▶ **Description of the task**:
Only one stretch of the listing below is wanted. Give it again exactly, from the line with "F. wrong values: finite, but" through the line with "- g=0, e=0: rows 0-63 to partitions 0-63.".

▶ **Supplied data**:
##############################

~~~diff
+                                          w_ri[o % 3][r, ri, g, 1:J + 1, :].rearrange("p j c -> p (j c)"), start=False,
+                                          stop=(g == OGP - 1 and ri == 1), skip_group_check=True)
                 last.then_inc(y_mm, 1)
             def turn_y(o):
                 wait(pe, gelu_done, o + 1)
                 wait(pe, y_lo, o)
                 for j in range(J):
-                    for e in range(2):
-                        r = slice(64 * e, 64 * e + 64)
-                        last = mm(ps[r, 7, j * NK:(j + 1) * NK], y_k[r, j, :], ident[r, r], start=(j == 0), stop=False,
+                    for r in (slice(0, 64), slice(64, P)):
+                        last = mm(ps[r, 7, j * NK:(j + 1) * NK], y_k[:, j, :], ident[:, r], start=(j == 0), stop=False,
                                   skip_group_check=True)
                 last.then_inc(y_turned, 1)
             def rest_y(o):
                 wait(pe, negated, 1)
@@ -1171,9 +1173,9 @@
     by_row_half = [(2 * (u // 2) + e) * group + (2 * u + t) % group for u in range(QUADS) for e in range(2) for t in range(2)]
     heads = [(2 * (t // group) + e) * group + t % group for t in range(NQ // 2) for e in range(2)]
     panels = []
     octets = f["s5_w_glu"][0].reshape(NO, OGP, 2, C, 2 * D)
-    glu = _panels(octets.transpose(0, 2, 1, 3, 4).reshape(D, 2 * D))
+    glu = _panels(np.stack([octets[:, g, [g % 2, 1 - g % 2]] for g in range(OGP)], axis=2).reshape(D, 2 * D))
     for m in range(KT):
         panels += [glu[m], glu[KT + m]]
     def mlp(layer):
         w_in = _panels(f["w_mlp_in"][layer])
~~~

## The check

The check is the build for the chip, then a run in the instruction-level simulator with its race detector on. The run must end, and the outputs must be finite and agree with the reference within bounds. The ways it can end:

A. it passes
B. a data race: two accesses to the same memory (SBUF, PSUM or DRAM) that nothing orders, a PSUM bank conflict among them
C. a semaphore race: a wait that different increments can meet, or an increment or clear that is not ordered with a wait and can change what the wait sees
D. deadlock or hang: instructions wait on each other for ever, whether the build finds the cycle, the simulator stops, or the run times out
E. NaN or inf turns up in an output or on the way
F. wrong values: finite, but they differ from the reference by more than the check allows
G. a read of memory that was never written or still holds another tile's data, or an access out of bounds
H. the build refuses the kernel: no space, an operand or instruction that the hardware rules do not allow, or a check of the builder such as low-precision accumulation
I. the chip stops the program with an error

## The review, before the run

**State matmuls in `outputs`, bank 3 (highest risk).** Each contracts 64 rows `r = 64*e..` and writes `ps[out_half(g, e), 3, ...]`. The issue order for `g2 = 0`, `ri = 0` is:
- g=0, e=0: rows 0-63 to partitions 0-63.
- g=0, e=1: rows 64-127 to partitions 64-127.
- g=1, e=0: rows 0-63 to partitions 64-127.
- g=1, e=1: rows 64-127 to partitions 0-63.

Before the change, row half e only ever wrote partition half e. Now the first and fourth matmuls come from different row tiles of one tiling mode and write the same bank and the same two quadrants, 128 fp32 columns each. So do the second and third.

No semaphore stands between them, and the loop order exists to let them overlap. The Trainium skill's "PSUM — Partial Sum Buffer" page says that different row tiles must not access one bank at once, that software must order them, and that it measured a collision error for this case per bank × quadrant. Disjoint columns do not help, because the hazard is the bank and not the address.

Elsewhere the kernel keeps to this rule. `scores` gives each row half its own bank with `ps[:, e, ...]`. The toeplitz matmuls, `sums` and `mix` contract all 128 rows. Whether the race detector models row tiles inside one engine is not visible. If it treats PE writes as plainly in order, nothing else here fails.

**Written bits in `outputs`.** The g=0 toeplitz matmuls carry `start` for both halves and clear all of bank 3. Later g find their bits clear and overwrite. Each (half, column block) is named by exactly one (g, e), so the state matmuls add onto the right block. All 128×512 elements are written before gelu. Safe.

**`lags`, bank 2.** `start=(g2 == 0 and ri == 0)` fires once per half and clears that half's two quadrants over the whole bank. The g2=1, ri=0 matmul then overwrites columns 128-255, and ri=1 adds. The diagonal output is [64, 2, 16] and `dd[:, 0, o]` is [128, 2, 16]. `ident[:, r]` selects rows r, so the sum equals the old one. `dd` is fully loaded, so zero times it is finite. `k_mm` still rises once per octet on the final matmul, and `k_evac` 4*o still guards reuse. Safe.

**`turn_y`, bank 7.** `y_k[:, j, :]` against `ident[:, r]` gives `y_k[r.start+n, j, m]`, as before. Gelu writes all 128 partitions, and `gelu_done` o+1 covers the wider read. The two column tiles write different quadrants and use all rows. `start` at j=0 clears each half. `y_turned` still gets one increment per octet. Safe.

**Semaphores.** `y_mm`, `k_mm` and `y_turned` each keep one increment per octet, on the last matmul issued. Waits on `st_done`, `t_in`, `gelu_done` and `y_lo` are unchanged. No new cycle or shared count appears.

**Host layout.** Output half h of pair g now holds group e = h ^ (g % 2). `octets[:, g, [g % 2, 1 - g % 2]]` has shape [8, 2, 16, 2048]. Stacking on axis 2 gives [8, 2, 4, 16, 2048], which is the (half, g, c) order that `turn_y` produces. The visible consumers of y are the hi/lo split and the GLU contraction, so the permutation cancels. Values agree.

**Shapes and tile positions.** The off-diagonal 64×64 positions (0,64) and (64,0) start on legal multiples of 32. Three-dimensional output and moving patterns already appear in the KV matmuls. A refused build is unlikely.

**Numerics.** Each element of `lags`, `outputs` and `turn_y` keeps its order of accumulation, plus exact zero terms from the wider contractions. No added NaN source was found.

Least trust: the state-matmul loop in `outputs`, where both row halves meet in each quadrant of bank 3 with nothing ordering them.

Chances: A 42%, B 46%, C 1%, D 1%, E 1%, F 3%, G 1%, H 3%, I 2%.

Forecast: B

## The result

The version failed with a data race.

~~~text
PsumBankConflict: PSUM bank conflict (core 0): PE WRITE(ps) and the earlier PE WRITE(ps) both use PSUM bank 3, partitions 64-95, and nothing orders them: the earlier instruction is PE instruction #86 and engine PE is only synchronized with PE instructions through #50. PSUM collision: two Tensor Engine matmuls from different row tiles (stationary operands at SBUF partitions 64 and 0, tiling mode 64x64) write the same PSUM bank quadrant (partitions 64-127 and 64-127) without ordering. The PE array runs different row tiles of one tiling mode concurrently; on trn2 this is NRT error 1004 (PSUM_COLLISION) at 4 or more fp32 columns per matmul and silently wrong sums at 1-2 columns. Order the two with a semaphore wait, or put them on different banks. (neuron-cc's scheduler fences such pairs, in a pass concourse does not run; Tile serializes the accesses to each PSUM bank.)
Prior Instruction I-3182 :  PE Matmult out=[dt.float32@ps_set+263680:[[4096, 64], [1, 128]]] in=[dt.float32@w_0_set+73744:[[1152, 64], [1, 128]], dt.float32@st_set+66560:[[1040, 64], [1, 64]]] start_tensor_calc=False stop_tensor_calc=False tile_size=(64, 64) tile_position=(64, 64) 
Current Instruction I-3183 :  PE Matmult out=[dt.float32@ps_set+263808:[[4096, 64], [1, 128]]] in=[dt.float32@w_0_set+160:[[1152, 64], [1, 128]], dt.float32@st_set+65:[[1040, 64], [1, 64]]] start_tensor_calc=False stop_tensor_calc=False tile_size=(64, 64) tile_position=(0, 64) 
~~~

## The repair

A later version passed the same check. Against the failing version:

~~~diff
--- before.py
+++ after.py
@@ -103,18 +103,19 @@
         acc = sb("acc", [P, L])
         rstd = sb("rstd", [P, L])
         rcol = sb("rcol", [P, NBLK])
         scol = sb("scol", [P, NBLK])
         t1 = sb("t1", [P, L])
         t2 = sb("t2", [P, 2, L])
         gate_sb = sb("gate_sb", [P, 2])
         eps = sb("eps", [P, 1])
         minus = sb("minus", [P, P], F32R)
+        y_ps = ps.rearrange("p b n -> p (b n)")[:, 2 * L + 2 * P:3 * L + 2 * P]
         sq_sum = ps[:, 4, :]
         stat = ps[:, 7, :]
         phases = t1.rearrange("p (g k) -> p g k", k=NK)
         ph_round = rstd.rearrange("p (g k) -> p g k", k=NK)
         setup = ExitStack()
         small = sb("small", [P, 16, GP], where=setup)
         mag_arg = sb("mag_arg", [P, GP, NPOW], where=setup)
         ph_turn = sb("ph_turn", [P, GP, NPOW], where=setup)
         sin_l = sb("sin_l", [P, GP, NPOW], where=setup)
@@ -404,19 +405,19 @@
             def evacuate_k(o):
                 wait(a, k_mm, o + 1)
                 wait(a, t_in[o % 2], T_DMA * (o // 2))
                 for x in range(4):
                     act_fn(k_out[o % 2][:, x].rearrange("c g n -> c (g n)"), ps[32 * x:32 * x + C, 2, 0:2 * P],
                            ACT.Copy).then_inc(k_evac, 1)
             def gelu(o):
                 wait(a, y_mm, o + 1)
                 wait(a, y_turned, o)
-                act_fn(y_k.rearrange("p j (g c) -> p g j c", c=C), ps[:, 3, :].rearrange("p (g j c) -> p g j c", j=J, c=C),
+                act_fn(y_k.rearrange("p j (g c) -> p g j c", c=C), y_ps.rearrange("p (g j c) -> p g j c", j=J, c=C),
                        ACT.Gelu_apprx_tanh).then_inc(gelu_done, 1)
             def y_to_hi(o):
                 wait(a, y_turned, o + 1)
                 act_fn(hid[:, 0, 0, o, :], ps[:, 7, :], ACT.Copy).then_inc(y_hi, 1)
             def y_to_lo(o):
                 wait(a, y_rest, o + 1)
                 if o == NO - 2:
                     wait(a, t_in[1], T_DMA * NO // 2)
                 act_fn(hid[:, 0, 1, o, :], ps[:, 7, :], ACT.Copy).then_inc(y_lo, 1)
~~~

##############################

▶ **Problem solution**:
F. wrong values: finite, but they differ from the reference by more than the check allows
G. a read of memory that was never written or still holds another tile's data, or an access out of bounds
H. the build refuses the kernel: no space, an operand or instruction that the hardware rules do not allow, or a check of the builder such as low-precision accumulation
I. the chip stops the program with an error

## The review, before the run

**State matmuls in `outputs`, bank 3 (highest risk).** Each contracts 64 rows `r = 64*e..` and writes `ps[out_half(g, e), 3, ...]`. The issue order for `g2 = 0`, `ri = 0` is:
- g=0, e=0: rows 0-63 to partitions 0-63.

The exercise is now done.